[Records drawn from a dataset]
────
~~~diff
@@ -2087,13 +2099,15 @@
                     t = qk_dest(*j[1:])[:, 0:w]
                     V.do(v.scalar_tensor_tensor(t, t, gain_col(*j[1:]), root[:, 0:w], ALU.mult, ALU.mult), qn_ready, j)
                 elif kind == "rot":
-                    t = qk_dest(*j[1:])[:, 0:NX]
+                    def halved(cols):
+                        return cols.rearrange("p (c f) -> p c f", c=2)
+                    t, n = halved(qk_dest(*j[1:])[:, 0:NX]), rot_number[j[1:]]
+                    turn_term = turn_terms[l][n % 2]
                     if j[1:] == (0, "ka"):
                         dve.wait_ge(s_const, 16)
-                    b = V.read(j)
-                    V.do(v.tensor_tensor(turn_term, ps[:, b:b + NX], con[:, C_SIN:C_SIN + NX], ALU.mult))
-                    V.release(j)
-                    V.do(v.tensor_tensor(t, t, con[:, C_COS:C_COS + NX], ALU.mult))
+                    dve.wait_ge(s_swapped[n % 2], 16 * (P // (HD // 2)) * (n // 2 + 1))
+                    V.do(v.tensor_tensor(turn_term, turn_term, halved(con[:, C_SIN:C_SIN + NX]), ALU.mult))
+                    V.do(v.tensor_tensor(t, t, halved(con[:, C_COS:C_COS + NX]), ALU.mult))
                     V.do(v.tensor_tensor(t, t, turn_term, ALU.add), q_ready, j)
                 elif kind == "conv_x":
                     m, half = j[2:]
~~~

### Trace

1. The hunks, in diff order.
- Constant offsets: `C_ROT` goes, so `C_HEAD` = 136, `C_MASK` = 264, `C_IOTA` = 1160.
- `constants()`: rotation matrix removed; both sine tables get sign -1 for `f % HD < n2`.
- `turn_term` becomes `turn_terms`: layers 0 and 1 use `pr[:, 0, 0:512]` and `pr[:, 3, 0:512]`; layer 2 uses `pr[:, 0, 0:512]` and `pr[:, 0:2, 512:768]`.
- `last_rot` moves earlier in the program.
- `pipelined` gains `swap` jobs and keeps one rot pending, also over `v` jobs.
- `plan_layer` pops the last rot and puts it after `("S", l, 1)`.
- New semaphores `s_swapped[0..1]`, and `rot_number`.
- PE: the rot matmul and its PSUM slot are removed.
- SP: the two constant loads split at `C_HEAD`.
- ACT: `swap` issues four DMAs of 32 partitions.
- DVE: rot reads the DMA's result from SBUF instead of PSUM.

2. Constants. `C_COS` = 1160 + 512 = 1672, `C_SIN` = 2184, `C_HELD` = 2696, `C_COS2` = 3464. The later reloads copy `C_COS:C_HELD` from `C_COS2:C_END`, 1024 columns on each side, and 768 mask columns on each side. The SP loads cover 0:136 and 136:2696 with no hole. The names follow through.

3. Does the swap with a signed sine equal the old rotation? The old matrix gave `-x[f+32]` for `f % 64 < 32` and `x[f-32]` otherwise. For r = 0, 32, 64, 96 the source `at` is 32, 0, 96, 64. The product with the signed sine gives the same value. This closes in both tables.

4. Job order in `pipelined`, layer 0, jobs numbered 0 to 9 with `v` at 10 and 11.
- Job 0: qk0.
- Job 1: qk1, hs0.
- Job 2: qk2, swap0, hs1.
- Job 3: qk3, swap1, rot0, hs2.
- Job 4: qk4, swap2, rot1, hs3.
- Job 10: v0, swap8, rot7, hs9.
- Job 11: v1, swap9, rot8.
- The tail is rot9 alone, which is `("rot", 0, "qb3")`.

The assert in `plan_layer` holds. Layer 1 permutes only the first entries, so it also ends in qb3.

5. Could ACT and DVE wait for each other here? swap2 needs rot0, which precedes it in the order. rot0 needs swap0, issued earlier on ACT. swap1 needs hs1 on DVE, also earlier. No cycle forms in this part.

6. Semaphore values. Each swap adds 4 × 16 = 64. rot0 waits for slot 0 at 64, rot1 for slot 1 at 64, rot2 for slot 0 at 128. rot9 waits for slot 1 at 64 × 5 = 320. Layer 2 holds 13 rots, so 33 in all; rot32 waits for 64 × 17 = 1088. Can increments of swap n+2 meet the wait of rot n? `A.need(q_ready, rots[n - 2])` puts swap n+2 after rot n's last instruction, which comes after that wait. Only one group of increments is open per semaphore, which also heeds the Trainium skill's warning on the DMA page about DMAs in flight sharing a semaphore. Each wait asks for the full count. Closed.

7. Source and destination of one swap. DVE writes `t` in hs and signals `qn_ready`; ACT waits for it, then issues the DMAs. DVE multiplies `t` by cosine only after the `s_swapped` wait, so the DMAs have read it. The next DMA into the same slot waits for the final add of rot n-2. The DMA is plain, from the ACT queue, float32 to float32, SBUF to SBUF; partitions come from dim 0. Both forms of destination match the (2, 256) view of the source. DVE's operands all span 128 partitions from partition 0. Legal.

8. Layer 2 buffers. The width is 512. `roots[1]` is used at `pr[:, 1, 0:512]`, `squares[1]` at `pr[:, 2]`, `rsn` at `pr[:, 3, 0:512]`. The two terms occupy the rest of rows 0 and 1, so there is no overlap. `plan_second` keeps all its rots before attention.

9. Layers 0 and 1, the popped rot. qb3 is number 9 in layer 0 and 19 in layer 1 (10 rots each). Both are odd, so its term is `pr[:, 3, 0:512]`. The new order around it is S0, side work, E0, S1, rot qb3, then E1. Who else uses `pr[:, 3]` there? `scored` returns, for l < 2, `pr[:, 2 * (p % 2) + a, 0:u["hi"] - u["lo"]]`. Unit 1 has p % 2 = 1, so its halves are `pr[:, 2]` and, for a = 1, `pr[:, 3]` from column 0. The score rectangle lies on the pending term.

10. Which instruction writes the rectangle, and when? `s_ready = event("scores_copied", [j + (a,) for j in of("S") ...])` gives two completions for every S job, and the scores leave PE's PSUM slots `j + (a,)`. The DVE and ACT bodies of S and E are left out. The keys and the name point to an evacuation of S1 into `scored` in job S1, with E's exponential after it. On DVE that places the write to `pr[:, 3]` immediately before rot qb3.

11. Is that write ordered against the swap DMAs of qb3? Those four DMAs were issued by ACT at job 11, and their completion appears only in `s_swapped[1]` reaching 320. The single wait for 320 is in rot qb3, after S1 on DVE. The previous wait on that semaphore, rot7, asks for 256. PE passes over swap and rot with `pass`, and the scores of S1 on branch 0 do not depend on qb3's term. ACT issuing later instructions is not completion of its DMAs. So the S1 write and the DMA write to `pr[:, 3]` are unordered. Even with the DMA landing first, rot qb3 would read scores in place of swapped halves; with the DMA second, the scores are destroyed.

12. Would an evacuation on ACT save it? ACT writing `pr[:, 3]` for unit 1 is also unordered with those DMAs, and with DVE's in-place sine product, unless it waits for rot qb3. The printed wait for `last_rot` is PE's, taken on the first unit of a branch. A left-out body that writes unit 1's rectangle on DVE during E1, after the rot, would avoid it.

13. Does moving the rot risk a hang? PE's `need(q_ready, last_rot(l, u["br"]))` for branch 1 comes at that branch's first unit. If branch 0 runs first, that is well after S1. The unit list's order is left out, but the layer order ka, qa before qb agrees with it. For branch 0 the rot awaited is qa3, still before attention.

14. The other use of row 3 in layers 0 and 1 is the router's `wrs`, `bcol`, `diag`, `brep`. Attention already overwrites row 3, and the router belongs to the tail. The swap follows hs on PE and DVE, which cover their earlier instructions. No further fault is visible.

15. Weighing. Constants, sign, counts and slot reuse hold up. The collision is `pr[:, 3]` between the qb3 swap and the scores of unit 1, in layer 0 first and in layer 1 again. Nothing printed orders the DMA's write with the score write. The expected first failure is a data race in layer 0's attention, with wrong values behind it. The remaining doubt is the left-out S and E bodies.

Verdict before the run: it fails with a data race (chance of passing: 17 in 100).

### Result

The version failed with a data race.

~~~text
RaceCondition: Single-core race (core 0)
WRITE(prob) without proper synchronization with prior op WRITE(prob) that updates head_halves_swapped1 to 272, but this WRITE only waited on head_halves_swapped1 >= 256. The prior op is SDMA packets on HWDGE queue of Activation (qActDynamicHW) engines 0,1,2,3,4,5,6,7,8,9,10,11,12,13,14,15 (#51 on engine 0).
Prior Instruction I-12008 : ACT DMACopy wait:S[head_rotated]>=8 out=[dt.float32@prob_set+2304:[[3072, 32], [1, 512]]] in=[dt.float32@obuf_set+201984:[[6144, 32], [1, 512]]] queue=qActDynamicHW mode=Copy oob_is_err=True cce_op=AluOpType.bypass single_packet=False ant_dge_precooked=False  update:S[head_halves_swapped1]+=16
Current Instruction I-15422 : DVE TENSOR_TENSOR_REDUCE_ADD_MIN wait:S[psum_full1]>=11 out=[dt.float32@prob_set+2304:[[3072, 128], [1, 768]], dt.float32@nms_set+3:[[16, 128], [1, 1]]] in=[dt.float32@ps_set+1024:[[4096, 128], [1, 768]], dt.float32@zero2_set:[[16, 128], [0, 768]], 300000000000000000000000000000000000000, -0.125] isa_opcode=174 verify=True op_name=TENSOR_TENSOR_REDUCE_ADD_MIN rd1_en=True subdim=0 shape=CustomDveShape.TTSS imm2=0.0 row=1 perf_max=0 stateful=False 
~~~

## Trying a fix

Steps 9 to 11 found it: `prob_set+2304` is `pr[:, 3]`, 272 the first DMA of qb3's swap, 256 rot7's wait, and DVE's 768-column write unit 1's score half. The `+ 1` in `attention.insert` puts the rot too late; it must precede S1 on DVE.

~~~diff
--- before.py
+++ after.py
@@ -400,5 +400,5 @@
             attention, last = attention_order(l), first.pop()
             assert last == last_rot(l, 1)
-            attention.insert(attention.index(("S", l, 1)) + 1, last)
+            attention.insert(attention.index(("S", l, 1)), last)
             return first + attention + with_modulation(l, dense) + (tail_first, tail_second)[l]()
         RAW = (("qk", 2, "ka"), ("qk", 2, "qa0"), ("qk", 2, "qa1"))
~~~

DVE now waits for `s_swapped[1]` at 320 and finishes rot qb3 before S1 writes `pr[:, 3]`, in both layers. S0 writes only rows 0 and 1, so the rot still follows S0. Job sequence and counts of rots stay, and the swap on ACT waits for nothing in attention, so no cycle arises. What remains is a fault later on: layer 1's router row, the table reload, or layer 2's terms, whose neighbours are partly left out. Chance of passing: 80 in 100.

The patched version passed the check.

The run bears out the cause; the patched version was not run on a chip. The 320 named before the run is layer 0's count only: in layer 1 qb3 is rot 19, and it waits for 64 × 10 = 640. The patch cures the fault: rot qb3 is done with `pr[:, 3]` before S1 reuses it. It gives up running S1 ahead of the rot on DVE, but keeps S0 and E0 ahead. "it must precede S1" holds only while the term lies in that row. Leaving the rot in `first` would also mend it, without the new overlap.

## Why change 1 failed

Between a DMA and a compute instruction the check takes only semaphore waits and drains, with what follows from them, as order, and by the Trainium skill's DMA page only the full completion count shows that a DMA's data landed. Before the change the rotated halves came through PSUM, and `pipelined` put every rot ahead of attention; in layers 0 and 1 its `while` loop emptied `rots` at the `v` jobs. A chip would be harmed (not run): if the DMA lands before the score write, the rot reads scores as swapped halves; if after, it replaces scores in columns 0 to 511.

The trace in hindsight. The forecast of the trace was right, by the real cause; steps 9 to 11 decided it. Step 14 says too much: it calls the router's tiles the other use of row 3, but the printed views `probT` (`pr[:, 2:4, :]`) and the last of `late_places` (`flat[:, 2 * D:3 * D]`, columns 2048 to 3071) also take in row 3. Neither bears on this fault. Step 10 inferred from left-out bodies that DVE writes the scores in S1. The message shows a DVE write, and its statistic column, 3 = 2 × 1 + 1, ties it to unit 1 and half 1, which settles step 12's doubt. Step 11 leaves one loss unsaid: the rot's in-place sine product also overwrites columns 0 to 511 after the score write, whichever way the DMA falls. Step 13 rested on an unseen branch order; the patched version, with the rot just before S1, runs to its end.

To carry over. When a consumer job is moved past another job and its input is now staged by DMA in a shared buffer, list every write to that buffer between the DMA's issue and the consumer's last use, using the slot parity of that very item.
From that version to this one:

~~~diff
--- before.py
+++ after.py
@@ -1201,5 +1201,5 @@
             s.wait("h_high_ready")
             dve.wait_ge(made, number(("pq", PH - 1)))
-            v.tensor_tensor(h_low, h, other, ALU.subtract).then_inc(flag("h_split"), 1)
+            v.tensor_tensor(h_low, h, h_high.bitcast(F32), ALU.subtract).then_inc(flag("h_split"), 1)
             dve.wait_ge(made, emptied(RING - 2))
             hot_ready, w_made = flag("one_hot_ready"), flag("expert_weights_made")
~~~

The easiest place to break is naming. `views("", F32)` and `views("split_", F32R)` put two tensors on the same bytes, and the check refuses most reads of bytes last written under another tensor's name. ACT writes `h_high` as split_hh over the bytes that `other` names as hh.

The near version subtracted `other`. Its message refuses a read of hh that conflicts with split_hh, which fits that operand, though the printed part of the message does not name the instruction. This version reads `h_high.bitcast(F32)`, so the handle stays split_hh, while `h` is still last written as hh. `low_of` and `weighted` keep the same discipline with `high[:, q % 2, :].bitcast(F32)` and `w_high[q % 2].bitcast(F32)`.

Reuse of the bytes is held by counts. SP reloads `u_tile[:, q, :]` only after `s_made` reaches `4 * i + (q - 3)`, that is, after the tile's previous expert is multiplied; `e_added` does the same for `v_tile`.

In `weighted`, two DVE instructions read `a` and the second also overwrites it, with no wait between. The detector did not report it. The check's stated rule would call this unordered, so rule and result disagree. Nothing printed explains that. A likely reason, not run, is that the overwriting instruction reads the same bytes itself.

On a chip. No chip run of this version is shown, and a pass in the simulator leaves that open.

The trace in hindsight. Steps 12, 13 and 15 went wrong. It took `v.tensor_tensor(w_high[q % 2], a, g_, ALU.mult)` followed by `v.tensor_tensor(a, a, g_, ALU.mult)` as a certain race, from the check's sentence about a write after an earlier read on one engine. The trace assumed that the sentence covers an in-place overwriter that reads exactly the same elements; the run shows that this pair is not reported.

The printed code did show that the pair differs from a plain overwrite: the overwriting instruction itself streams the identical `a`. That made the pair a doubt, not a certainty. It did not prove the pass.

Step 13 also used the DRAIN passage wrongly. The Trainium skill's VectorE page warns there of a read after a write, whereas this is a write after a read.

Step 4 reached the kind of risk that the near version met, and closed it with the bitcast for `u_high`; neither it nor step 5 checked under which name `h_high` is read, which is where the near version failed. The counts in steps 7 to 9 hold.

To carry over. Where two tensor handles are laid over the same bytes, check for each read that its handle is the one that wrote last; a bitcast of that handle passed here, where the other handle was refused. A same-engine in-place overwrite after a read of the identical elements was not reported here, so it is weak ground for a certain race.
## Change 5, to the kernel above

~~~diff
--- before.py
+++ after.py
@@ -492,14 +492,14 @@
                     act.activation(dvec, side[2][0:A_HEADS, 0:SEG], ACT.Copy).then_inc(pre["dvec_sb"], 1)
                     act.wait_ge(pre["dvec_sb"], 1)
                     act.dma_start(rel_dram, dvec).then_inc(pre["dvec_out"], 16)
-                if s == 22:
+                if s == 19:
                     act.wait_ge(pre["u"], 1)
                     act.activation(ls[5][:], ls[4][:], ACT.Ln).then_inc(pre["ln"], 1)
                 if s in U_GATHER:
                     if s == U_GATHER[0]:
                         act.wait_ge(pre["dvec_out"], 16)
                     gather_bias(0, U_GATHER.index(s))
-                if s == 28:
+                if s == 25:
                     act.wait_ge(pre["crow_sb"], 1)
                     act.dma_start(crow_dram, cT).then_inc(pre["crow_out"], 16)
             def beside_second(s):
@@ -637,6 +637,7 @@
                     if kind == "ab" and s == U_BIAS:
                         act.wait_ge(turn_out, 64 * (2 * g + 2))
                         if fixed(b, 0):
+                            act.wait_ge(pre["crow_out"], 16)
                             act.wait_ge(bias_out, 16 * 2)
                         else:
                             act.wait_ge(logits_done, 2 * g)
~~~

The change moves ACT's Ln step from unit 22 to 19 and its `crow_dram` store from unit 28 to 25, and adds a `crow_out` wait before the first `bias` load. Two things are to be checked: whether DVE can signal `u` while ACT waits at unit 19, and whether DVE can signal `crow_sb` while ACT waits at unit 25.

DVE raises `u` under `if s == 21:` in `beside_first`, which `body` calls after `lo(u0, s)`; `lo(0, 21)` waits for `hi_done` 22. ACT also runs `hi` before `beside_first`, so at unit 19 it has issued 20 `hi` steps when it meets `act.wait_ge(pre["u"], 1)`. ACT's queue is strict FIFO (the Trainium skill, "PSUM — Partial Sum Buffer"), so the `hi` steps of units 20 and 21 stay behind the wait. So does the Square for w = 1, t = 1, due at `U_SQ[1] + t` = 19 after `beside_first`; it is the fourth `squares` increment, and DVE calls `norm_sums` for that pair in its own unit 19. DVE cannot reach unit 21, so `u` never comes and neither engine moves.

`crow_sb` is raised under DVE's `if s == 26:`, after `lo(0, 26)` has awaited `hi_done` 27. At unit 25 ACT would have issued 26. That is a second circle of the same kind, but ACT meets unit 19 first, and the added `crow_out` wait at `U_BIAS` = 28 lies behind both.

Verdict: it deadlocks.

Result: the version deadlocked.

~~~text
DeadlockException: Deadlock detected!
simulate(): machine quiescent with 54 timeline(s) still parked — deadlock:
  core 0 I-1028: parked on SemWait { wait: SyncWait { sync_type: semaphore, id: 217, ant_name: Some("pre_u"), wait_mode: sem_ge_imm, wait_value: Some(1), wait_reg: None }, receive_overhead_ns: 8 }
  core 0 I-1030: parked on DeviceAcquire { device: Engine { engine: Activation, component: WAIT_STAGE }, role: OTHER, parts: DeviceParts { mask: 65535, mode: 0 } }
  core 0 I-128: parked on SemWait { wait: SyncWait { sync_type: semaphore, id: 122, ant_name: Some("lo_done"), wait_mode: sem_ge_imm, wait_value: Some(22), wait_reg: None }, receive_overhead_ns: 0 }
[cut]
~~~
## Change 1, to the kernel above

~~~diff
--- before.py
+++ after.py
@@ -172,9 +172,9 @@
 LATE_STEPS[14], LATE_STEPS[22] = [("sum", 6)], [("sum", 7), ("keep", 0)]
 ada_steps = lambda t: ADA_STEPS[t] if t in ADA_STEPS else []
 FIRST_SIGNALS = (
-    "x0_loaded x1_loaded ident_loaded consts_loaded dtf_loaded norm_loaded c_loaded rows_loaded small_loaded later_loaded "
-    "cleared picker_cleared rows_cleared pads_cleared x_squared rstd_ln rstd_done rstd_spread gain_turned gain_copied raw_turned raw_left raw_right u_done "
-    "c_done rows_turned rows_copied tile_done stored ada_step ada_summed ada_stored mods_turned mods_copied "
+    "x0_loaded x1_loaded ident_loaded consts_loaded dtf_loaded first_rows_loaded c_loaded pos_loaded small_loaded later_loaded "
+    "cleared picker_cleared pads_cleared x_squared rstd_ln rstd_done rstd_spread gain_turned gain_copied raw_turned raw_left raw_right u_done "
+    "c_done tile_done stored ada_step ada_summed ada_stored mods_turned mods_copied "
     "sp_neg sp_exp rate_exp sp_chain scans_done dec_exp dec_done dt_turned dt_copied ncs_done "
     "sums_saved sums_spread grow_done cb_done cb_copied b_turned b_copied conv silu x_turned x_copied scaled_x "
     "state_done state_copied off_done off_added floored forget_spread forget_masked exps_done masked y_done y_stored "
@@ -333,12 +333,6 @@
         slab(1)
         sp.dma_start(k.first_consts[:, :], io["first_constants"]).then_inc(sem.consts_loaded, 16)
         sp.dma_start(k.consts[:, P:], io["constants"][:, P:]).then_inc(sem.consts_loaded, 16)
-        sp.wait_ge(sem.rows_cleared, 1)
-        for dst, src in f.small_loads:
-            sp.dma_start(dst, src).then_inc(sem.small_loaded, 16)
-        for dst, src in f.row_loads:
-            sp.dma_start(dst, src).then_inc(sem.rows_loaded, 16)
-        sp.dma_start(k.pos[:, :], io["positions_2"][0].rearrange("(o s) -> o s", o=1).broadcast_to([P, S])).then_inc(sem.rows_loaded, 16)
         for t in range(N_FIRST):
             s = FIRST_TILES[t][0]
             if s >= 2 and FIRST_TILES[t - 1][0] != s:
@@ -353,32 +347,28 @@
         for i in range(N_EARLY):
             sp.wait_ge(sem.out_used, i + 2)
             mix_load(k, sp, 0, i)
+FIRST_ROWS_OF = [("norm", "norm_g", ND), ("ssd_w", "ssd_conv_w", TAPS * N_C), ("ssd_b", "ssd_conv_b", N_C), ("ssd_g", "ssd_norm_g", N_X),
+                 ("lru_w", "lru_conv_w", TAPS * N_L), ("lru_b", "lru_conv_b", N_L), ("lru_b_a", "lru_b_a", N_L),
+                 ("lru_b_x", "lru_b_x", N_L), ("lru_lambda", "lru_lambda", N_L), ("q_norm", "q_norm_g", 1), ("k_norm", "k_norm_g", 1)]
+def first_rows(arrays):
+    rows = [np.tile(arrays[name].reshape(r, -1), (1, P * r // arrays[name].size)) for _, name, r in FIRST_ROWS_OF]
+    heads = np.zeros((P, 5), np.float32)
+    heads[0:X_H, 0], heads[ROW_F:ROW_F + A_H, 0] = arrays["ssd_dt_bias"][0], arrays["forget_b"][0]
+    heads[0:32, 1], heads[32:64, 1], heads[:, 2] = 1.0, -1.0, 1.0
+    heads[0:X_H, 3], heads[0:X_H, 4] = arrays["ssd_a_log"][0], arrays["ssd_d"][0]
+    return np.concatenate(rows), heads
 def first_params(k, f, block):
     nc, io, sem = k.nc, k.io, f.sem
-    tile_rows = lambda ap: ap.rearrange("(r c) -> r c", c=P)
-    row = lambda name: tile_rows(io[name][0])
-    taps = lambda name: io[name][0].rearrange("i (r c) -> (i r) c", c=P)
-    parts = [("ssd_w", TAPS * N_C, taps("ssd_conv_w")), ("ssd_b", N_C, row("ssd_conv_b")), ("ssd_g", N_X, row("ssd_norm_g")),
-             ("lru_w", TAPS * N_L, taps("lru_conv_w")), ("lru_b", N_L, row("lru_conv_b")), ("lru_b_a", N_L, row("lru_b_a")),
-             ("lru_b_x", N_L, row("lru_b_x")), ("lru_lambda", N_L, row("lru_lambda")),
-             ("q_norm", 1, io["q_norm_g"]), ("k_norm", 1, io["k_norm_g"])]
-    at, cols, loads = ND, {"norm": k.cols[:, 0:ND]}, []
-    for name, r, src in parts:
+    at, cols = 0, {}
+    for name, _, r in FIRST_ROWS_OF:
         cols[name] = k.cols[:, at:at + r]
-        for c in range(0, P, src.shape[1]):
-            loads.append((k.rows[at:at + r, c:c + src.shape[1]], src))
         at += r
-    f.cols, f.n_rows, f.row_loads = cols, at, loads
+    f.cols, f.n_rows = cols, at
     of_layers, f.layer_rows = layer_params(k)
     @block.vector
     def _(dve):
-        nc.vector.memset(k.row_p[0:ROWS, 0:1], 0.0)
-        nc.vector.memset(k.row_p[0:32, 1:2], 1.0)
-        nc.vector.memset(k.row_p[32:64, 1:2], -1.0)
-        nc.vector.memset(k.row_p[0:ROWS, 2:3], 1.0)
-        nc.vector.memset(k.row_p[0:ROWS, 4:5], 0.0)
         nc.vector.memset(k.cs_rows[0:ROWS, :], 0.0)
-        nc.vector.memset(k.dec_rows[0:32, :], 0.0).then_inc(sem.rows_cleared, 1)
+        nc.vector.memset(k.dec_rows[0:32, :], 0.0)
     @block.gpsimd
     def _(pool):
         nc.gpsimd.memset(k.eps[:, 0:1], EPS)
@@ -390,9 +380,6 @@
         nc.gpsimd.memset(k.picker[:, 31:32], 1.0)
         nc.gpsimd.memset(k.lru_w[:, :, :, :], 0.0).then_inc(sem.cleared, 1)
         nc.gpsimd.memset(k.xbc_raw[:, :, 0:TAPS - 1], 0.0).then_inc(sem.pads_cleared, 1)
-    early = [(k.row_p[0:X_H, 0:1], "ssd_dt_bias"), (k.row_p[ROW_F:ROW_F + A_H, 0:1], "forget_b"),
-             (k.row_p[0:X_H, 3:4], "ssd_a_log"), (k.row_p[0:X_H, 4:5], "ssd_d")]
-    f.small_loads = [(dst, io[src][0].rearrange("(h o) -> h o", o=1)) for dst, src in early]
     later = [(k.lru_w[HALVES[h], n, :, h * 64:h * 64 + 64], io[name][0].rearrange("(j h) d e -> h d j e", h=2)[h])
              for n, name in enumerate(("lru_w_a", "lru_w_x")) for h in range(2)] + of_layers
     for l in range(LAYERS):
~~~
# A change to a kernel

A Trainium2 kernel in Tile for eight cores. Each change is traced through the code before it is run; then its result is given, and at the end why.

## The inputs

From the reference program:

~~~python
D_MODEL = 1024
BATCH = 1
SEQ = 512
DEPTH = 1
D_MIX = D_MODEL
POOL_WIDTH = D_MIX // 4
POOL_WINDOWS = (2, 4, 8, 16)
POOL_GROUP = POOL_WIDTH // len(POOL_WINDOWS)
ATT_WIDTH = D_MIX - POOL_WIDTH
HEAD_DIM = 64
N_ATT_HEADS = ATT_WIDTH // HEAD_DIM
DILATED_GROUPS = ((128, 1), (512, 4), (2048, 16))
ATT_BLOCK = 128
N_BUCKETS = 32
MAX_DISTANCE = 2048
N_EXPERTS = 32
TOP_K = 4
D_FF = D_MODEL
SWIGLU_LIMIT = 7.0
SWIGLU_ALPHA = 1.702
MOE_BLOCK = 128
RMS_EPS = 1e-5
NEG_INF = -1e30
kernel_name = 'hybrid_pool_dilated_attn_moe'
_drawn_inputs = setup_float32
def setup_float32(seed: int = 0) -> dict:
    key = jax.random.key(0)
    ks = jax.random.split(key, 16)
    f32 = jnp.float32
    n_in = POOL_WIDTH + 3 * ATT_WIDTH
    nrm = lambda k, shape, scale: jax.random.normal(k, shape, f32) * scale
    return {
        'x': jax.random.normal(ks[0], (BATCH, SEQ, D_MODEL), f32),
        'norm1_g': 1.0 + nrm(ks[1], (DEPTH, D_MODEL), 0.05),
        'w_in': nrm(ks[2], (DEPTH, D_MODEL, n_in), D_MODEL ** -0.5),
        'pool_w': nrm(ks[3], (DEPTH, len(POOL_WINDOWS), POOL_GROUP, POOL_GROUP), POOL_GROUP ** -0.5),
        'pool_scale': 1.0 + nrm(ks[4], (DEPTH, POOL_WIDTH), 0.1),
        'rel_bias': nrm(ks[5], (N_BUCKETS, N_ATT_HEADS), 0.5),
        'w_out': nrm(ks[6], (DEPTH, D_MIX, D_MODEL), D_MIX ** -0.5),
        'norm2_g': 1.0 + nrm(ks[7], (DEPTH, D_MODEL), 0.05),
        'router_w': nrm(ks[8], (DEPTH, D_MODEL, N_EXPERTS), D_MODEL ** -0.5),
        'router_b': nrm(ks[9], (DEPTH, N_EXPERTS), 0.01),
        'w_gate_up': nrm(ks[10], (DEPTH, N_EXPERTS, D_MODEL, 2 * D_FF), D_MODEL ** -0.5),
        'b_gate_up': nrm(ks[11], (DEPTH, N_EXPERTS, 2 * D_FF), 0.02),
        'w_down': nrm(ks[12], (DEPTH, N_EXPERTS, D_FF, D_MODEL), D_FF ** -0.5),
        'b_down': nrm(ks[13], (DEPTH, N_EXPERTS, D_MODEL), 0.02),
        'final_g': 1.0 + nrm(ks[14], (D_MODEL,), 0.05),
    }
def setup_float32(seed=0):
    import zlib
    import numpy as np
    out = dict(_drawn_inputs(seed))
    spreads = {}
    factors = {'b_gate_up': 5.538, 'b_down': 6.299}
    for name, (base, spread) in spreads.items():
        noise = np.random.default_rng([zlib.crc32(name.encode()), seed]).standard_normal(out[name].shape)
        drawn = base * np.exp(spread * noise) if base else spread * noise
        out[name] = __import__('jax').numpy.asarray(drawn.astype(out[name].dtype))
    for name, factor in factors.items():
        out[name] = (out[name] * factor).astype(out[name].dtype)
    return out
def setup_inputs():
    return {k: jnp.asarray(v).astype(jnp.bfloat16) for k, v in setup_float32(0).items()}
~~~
────
• TASK STATEMENT:
From the entries above, extract only the lines running from the one containing "- New semaphores" through the one containing "5. Could ACT", inclusive.

• ANSWER TO THE EXERCISE:
- New semaphores `s_swapped[0..1]`, and `rot_number`.
- PE: the rot matmul and its PSUM slot are removed.
- SP: the two constant loads split at `C_HEAD`.
- ACT: `swap` issues four DMAs of 32 partitions.
- DVE: rot reads the DMA's result from SBUF instead of PSUM.

2. Constants. `C_COS` = 1160 + 512 = 1672, `C_SIN` = 2184, `C_HELD` = 2696, `C_COS2` = 3464. The later reloads copy `C_COS:C_HELD` from `C_COS2:C_END`, 1024 columns on each side, and 768 mask columns on each side. The SP loads cover 0:136 and 136:2696 with no hole. The names follow through.

3. Does the swap with a signed sine equal the old rotation? The old matrix gave `-x[f+32]` for `f % 64 < 32` and `x[f-32]` otherwise. For r = 0, 32, 64, 96 the source `at` is 32, 0, 96, 64. The product with the signed sine gives the same value. This closes in both tables.

4. Job order in `pipelined`, layer 0, jobs numbered 0 to 9 with `v` at 10 and 11.
- Job 0: qk0.
- Job 1: qk1, hs0.
- Job 2: qk2, swap0, hs1.
- Job 3: qk3, swap1, rot0, hs2.
- Job 4: qk4, swap2, rot1, hs3.
- Job 10: v0, swap8, rot7, hs9.
- Job 11: v1, swap9, rot8.
- The tail is rot9 alone, which is `("rot", 0, "qb3")`.

The assert in `plan_layer` holds. Layer 1 permutes only the first entries, so it also ends in qb3.

5. Could ACT and DVE wait for each other here? swap2 needs rot0, which precedes it in the order. rot0 needs swap0, issued earlier on ACT. swap1 needs hs1 on DVE, also earlier. No cycle forms in this part.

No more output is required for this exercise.